━━━━━ Records to process ━━━━━
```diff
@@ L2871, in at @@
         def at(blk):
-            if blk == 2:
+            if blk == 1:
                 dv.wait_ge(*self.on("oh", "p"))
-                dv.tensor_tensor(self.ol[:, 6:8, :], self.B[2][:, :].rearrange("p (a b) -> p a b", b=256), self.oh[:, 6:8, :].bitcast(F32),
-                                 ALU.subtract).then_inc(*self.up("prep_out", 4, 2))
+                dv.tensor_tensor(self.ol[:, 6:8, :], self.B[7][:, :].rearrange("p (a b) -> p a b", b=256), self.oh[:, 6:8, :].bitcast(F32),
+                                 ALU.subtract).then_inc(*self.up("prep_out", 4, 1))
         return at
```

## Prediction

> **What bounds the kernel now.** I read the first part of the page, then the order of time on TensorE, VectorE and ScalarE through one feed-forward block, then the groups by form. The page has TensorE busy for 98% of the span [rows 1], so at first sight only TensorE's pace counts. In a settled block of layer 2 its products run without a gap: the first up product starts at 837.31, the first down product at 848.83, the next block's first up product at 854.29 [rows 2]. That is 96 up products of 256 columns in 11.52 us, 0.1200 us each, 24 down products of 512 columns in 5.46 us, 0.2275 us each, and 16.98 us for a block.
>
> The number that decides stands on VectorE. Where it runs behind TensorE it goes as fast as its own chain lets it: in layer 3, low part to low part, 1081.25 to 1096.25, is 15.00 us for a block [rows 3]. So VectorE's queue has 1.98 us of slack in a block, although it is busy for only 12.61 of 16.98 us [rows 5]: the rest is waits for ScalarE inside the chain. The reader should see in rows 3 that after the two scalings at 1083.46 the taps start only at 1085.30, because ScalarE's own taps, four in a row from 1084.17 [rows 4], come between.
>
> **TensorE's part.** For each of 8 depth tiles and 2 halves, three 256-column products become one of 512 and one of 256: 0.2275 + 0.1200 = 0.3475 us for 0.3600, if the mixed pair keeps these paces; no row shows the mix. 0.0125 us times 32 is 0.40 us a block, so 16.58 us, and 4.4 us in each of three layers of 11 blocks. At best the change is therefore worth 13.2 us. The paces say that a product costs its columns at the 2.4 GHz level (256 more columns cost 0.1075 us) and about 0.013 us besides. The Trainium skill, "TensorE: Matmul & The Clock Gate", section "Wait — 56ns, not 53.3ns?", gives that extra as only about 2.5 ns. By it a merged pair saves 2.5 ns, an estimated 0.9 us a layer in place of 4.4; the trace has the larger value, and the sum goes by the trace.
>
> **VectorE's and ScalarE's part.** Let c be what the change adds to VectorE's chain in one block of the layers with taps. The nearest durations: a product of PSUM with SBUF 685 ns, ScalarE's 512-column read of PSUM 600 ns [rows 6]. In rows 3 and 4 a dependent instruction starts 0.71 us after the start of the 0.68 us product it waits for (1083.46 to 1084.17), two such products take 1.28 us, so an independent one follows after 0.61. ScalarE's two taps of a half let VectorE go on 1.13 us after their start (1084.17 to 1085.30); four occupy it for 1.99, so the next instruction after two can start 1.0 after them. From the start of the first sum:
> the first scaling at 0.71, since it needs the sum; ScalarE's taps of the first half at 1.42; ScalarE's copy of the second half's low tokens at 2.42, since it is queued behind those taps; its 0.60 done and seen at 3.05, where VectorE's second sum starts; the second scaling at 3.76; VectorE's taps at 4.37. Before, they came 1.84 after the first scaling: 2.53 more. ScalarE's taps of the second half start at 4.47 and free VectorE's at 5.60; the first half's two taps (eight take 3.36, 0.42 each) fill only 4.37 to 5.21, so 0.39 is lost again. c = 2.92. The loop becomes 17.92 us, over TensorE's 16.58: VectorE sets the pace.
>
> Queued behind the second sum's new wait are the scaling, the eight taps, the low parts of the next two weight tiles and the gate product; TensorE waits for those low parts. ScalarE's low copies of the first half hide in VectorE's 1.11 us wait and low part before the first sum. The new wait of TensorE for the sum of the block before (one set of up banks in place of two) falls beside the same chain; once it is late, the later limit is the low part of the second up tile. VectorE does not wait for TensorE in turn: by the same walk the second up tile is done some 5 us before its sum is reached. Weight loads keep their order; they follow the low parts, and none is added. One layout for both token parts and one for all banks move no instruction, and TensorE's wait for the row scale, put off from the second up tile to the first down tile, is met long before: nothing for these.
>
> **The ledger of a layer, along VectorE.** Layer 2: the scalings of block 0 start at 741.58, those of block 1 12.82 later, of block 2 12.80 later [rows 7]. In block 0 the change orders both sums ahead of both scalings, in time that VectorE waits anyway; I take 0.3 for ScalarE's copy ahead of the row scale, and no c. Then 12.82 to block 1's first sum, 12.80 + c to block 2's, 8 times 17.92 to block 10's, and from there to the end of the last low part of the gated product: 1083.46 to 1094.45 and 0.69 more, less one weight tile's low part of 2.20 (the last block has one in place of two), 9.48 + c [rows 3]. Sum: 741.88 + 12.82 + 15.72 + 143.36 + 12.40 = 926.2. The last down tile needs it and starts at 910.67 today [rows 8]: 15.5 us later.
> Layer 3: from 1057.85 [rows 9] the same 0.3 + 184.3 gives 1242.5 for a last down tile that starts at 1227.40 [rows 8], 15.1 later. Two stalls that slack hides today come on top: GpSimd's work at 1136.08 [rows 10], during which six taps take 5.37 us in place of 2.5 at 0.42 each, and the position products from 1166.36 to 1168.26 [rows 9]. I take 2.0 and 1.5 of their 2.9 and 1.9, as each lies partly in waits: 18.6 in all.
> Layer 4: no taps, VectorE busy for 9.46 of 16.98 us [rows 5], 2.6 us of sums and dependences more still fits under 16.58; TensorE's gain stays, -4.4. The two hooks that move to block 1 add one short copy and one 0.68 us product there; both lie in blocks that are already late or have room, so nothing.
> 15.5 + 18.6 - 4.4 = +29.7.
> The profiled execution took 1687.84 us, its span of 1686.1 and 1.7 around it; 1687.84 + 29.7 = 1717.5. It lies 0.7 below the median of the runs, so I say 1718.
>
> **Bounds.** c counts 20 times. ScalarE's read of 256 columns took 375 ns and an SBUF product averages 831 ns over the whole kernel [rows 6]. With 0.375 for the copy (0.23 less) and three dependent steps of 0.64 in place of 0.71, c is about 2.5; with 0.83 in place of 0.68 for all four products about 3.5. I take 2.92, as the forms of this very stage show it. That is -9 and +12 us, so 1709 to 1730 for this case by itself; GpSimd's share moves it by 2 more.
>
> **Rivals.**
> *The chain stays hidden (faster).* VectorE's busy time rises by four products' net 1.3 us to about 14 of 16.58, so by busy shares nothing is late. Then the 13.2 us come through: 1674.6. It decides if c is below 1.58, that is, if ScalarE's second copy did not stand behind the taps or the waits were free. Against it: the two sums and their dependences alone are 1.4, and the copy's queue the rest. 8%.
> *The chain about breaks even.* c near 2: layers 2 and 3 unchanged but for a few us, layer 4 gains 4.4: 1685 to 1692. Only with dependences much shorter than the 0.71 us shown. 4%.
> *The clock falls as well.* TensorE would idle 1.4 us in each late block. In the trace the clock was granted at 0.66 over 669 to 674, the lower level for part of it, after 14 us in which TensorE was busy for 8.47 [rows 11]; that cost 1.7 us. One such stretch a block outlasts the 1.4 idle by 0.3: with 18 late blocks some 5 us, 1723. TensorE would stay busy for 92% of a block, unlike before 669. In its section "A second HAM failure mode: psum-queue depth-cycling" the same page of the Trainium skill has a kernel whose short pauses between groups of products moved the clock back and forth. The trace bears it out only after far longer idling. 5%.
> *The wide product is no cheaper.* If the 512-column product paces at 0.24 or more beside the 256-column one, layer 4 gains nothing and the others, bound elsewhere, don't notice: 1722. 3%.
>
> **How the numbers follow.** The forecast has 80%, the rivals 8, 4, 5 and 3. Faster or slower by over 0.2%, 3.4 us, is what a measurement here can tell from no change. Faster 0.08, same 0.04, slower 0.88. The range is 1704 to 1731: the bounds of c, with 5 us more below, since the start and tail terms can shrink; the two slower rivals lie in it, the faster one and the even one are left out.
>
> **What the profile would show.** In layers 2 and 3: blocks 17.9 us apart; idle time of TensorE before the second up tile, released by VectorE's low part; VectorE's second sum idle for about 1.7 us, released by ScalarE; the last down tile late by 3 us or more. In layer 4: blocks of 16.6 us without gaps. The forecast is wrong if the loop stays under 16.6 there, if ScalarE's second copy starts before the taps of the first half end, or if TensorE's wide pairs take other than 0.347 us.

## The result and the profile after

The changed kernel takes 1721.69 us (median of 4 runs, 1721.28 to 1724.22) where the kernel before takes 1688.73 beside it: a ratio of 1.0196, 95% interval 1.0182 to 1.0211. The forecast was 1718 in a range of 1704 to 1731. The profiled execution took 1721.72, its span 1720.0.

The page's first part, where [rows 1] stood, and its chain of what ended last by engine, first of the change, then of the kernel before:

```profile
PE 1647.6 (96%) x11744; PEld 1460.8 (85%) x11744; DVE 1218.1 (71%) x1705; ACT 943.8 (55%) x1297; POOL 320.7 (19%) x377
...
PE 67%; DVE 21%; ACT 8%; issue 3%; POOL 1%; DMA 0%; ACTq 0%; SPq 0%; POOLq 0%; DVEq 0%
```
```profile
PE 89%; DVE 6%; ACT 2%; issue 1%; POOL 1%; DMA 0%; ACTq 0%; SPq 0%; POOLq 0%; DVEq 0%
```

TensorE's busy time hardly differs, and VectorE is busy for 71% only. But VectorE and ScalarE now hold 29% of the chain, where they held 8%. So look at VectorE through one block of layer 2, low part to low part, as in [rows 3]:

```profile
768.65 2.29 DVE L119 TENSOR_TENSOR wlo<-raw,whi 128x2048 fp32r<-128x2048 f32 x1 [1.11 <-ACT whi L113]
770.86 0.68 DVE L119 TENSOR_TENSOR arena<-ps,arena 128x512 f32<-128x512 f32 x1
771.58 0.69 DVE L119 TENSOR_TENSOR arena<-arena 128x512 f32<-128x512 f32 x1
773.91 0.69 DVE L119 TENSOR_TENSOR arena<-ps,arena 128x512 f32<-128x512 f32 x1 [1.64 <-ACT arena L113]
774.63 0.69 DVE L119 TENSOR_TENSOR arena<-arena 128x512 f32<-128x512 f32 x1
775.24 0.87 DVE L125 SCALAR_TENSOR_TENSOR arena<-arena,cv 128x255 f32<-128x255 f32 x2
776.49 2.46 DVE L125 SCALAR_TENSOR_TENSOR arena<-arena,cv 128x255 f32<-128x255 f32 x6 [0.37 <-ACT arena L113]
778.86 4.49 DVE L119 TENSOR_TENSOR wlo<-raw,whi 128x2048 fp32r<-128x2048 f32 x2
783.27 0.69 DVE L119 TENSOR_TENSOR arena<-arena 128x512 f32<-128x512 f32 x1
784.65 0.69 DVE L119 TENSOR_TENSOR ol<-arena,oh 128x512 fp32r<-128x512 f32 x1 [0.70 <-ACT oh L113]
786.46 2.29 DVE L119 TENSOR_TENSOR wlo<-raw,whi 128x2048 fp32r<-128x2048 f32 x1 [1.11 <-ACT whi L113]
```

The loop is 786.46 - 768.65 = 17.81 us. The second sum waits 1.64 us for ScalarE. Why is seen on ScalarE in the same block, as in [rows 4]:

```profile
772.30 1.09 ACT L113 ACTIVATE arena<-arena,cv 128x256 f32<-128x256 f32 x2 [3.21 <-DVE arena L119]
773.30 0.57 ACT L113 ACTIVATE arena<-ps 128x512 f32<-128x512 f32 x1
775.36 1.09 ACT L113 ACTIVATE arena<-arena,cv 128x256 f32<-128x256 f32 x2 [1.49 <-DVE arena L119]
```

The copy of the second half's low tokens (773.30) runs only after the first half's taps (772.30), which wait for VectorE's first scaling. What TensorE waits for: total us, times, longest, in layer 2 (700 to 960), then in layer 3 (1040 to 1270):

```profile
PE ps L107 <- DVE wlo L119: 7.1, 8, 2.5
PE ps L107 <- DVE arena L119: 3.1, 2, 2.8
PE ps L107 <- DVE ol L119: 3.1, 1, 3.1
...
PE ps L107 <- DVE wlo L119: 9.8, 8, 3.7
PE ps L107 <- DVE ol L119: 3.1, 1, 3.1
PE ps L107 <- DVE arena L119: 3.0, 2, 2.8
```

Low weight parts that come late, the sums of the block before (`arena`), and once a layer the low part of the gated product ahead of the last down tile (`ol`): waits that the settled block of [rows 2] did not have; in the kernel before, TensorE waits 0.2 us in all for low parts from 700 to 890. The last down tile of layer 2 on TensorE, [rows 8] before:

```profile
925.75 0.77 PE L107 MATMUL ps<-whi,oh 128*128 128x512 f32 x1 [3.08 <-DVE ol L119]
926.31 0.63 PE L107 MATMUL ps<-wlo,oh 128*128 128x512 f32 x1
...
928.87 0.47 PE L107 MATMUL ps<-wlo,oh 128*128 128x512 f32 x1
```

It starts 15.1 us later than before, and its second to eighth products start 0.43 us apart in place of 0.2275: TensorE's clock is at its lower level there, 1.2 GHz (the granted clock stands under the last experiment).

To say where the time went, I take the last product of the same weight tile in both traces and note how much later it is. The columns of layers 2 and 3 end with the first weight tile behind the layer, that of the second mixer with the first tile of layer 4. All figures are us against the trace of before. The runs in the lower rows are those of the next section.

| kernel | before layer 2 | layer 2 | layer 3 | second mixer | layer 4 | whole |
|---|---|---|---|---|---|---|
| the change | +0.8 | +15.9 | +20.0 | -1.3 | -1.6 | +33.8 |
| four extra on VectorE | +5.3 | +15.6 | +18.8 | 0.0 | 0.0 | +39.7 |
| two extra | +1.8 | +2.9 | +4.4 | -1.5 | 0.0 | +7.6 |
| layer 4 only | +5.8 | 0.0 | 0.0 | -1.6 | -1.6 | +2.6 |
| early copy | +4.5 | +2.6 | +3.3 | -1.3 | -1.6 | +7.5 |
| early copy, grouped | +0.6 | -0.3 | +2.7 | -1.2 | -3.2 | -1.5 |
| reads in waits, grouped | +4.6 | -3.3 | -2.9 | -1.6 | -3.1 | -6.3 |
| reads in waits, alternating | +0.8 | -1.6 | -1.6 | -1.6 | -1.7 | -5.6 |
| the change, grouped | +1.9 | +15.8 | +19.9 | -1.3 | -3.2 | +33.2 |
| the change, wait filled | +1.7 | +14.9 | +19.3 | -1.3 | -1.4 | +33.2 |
━━━━━
> Task instructions
The word "ACTIVATE" may occur in lines of the data above; say how many lines hold it, giving only the number.

> Answer box
3